__What is expected__
Across the entries that follow, count the lines with the string "ends" and reply with that count alone.

═════ Recorded information

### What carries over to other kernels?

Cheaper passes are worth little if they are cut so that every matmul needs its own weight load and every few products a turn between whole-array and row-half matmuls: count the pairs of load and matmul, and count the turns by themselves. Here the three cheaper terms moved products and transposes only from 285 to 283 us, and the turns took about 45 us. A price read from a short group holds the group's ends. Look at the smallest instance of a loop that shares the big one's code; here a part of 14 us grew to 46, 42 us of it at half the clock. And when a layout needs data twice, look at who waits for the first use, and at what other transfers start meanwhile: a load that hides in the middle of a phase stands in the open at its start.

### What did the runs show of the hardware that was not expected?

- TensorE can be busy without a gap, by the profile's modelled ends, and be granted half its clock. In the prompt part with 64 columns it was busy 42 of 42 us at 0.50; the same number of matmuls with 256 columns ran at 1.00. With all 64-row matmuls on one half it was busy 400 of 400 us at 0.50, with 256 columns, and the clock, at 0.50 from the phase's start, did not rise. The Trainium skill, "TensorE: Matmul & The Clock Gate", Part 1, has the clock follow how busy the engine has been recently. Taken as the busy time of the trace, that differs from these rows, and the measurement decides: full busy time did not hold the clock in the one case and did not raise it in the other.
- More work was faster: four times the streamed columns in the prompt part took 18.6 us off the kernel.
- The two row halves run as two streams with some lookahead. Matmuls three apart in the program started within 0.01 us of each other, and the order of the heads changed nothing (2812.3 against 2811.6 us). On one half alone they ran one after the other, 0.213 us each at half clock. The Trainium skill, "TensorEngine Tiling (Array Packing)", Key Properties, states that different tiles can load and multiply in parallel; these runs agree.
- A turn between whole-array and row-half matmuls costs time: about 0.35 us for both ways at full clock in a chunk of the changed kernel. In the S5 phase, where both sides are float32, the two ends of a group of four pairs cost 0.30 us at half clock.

══════════
═════ Recorded information

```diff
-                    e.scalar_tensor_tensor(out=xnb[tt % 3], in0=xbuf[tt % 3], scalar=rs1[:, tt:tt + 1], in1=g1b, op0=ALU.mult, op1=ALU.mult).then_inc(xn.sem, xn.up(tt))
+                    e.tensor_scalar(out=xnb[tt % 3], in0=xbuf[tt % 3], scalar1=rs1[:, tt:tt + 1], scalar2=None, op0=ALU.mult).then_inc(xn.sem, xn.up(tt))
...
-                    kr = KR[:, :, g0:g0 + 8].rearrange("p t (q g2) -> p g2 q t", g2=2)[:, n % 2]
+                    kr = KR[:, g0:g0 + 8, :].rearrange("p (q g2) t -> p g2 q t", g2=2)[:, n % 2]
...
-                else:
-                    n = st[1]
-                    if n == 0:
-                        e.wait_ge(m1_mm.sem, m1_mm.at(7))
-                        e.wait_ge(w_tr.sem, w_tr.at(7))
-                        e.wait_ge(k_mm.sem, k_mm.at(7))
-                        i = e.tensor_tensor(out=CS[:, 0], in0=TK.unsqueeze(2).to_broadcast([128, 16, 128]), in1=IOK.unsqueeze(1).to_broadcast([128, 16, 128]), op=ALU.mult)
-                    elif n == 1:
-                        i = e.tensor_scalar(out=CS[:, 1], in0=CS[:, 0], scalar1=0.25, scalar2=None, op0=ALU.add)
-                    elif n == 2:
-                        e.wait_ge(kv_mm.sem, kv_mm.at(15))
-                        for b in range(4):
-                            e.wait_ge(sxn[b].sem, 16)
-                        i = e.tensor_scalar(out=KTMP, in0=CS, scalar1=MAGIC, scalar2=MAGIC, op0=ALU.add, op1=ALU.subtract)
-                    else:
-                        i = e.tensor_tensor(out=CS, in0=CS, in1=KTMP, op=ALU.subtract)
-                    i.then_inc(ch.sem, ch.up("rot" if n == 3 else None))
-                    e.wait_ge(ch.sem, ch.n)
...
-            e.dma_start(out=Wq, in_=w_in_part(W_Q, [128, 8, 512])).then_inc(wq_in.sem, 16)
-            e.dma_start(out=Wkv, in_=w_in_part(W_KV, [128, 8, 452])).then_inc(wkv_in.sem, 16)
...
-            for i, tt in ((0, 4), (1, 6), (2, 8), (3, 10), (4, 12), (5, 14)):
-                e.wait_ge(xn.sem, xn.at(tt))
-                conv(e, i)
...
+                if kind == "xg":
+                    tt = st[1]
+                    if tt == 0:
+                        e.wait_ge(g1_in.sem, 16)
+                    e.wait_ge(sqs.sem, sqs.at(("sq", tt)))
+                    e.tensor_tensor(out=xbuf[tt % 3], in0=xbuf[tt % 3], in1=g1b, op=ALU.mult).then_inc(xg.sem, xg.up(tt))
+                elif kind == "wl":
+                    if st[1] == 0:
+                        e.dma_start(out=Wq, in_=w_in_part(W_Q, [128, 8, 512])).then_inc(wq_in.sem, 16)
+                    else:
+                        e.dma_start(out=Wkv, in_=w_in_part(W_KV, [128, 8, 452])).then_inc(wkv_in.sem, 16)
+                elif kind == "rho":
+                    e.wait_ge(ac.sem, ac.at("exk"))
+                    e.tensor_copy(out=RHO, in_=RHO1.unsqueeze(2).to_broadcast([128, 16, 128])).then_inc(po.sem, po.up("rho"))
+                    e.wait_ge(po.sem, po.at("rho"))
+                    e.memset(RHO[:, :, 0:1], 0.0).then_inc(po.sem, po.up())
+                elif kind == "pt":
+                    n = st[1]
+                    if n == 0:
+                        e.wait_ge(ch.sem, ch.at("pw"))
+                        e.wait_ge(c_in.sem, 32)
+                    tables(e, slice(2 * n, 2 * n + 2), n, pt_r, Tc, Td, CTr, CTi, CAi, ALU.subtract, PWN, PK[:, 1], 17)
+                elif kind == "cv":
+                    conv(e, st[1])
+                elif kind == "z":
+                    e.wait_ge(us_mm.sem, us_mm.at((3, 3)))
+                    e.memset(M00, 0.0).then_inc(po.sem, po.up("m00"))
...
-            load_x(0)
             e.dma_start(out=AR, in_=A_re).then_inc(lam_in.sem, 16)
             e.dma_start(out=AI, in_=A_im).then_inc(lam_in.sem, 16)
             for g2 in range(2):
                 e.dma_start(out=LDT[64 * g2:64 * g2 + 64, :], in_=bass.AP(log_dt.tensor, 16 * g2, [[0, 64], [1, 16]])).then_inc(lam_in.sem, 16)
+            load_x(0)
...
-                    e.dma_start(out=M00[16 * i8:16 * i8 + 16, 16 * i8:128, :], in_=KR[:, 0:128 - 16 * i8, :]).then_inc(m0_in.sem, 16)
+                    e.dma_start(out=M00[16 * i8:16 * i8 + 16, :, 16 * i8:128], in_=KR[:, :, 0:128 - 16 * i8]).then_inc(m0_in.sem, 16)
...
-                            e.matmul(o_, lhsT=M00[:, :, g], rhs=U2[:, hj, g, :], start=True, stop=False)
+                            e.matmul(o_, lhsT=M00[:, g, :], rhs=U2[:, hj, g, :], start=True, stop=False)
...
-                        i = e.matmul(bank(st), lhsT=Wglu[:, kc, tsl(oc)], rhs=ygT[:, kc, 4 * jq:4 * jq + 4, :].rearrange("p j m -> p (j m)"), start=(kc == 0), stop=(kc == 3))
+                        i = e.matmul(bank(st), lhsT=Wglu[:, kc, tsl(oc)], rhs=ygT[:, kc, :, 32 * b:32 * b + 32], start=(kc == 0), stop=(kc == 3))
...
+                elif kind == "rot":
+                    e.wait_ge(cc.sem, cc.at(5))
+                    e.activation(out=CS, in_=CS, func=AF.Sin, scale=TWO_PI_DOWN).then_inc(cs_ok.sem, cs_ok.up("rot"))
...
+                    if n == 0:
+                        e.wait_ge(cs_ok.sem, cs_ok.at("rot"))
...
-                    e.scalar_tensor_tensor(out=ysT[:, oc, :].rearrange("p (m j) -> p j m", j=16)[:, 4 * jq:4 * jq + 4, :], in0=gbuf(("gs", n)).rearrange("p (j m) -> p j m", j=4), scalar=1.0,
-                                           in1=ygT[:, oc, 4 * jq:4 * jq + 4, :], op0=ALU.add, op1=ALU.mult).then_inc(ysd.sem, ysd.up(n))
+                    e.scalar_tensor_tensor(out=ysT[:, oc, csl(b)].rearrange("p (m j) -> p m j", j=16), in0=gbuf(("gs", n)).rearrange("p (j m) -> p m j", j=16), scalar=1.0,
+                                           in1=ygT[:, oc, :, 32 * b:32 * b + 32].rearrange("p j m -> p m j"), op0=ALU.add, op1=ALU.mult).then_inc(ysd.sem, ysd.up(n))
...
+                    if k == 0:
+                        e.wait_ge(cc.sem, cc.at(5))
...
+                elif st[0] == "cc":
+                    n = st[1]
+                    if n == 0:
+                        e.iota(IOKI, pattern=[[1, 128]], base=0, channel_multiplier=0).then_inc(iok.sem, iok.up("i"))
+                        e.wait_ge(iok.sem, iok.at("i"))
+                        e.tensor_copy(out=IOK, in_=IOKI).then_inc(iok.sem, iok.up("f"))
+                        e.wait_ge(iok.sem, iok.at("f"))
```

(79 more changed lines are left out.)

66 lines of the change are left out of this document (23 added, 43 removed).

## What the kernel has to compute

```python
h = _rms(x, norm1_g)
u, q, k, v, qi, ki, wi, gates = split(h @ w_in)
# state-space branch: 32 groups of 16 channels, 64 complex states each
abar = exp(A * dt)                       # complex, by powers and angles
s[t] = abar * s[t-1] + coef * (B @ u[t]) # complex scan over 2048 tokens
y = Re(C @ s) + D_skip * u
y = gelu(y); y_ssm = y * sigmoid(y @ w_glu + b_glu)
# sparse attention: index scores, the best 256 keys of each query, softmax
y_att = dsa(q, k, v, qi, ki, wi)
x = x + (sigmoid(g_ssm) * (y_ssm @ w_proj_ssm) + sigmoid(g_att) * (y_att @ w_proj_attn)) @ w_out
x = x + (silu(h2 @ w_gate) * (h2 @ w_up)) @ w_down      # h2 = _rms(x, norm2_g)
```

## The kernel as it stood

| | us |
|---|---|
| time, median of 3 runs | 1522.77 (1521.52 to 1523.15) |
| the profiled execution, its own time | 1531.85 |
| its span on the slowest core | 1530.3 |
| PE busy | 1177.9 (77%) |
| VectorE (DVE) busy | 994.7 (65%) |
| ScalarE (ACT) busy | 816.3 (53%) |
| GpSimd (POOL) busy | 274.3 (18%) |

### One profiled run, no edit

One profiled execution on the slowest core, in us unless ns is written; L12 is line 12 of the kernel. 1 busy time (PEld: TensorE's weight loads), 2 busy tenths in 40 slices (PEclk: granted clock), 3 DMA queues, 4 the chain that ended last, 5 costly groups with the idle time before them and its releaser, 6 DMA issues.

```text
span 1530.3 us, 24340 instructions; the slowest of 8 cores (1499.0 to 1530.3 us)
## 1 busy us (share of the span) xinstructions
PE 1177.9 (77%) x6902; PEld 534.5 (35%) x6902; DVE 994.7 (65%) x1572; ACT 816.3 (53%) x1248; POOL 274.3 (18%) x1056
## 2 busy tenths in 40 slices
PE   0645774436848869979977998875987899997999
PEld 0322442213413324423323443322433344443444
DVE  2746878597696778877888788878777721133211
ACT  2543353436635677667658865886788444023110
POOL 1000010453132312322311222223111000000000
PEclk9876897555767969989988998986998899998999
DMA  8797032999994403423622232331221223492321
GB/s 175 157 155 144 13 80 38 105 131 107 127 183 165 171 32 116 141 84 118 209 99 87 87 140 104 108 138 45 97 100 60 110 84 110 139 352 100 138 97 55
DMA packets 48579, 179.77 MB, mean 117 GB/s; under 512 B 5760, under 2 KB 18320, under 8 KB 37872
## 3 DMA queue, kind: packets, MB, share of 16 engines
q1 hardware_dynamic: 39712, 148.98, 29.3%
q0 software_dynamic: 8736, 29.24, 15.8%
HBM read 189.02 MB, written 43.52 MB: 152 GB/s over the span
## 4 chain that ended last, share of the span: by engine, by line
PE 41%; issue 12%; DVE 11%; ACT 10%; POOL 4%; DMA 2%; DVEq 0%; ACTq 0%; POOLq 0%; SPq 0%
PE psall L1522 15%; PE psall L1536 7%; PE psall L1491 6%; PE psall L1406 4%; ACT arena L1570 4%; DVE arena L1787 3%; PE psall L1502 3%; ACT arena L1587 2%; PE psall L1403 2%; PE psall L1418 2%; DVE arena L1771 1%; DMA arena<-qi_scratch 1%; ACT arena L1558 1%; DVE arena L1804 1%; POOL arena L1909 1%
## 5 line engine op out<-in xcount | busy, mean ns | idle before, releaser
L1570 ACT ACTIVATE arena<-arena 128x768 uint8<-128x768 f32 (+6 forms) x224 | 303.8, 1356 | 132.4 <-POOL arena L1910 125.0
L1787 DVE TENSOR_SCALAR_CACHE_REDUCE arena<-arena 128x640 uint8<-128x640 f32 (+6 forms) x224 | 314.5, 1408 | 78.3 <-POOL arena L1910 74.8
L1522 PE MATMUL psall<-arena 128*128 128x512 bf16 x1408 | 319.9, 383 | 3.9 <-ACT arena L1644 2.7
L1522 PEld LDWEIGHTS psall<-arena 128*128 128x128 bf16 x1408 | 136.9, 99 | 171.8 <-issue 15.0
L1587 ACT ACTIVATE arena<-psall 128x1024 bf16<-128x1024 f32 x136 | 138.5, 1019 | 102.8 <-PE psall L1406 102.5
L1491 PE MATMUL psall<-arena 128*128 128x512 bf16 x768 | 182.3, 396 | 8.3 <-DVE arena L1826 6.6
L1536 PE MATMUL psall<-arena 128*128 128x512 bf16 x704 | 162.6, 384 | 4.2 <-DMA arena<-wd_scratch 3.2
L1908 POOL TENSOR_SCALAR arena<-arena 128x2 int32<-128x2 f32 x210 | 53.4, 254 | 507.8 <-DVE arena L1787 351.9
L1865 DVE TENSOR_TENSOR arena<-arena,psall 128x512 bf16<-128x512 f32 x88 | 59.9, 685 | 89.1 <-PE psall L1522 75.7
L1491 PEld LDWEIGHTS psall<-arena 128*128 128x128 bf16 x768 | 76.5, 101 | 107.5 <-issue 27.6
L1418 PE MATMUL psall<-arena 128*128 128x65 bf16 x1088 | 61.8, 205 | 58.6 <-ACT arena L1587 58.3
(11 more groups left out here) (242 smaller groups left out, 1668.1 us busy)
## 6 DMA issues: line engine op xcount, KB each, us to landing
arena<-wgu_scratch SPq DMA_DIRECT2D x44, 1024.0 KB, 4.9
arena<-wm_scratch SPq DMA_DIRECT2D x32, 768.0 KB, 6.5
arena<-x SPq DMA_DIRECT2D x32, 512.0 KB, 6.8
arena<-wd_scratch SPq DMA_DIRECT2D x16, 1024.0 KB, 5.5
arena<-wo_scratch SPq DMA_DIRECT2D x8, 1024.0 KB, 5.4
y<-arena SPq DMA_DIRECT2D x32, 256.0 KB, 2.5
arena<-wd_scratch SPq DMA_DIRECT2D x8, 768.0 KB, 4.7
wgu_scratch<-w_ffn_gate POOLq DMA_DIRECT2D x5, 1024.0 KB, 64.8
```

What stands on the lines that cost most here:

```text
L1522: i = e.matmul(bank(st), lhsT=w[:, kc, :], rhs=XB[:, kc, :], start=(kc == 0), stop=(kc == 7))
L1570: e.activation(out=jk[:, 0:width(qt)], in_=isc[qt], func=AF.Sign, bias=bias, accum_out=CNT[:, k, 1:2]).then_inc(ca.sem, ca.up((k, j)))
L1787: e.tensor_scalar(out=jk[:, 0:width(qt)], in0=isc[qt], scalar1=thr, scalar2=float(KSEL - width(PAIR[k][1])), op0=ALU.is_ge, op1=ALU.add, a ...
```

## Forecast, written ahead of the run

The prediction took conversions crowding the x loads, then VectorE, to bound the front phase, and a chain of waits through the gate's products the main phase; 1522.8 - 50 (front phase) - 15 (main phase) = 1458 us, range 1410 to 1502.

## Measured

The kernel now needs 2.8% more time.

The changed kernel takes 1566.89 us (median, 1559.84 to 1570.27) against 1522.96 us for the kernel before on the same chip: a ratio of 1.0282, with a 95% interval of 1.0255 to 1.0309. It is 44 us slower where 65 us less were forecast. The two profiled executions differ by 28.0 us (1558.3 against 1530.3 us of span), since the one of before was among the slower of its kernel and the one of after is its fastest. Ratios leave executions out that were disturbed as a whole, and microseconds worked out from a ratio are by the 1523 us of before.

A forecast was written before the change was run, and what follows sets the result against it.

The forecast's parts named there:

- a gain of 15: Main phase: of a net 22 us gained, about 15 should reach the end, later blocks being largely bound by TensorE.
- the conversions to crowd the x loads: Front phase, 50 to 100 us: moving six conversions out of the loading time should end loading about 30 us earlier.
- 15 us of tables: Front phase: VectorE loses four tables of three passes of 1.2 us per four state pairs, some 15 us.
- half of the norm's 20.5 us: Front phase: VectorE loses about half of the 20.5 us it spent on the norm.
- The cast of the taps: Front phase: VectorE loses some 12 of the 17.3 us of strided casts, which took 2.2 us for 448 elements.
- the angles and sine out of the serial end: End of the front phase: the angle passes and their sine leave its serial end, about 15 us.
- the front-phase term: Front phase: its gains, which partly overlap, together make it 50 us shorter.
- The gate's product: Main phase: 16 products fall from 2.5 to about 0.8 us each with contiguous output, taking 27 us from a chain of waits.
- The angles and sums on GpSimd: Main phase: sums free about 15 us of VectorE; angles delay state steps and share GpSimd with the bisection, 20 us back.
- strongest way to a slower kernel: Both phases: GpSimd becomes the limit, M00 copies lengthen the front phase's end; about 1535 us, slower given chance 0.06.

══════════

__Task response__
3